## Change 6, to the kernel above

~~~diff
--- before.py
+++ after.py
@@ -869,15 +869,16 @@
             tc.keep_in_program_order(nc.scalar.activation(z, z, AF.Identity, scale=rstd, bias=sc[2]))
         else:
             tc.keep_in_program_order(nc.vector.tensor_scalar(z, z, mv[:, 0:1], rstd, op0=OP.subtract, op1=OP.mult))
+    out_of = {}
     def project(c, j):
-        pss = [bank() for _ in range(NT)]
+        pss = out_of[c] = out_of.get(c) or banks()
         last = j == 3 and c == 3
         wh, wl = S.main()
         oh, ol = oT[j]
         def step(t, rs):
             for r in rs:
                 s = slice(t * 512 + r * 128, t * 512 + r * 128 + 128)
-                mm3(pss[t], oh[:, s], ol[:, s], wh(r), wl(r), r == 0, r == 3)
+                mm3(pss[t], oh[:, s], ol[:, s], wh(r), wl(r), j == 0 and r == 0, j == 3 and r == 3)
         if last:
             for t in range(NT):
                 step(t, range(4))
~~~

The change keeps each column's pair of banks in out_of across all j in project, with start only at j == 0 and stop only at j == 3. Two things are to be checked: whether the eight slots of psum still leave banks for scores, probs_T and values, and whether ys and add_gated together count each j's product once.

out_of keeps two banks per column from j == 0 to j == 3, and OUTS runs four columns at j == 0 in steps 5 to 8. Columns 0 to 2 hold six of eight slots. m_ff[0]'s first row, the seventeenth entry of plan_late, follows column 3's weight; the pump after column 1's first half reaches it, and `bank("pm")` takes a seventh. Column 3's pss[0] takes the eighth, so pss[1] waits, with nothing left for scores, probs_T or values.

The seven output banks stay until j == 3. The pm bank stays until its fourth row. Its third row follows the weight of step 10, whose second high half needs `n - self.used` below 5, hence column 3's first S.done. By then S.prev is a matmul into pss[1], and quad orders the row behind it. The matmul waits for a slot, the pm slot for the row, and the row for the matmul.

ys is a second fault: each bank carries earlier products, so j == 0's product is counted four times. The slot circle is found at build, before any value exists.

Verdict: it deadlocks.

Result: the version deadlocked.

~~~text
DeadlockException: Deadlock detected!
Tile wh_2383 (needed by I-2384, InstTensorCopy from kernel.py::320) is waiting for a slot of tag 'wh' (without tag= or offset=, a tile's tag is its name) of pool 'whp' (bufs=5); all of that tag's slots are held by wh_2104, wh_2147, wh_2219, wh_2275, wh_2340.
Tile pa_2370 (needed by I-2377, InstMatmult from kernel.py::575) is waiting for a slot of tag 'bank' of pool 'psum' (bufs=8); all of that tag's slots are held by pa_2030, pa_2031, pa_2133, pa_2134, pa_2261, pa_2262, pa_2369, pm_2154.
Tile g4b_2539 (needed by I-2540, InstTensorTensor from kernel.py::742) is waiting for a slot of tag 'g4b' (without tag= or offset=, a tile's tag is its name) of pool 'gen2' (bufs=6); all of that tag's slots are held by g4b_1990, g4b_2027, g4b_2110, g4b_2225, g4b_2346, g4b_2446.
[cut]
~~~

-=-=-

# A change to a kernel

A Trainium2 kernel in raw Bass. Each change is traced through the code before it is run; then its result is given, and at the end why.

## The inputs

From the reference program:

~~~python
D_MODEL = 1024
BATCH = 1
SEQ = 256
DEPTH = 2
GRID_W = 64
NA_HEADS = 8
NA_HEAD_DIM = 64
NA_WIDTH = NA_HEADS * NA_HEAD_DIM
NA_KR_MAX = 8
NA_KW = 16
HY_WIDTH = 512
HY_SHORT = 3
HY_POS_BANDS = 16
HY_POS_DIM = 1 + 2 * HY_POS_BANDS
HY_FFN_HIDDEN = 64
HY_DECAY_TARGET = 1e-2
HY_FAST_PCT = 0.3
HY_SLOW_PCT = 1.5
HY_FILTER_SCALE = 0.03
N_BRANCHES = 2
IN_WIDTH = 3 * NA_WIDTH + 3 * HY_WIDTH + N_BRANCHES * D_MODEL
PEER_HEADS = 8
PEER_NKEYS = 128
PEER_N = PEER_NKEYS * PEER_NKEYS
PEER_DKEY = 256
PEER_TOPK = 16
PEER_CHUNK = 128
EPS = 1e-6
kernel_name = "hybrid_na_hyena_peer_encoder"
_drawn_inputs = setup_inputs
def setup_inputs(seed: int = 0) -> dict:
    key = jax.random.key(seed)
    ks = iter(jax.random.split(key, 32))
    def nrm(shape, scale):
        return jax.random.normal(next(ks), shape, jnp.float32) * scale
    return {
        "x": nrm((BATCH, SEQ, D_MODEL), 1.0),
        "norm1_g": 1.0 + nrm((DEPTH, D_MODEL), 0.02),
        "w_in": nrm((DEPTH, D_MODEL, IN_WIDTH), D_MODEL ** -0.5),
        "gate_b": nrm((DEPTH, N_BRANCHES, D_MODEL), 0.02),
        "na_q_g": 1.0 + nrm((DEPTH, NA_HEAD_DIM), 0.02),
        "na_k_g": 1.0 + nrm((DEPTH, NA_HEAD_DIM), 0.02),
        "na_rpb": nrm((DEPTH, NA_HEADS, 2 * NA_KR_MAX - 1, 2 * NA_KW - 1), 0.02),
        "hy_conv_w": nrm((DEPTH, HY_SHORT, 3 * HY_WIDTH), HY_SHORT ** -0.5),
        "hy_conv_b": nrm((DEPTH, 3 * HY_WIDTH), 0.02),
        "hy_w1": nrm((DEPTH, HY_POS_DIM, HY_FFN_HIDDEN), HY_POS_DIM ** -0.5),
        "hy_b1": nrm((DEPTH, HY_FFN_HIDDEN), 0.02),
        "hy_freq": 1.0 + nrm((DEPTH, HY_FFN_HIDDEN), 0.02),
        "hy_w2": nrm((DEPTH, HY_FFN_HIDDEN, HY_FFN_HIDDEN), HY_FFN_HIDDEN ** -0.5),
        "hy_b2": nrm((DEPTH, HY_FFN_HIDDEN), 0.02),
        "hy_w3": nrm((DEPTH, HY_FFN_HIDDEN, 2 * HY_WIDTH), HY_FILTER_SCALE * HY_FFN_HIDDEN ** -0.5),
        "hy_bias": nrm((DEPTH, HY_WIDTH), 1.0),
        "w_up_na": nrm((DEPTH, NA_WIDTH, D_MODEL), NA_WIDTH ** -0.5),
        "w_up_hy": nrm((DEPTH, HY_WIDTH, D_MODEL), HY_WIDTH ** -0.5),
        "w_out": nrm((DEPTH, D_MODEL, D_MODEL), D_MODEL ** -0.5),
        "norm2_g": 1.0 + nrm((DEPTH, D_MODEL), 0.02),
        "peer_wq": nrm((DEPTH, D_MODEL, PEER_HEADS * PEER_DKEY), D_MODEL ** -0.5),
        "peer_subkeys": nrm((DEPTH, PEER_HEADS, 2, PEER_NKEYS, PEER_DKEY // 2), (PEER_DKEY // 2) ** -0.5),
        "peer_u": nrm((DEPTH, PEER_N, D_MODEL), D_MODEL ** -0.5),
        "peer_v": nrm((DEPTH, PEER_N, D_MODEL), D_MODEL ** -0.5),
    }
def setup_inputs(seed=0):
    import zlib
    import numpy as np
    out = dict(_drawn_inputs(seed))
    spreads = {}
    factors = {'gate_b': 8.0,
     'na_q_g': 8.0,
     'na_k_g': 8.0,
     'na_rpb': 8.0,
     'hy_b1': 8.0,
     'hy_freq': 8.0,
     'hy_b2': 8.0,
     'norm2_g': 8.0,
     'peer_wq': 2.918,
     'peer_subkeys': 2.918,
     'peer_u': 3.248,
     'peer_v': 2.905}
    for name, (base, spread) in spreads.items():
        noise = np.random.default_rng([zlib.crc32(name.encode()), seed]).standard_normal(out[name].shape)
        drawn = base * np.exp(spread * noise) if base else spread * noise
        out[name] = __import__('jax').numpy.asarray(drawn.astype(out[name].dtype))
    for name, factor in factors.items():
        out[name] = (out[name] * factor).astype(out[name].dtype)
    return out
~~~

-=-=-

■ Required action ■
Going through the entries above, show each line that contains "rstd".

■ Task result ■
             tc.keep_in_program_order(nc.scalar.activation(z, z, AF.Identity, scale=rstd, bias=sc[2]))
             tc.keep_in_program_order(nc.vector.tensor_scalar(z, z, mv[:, 0:1], rstd, op0=OP.subtract, op1=OP.mult))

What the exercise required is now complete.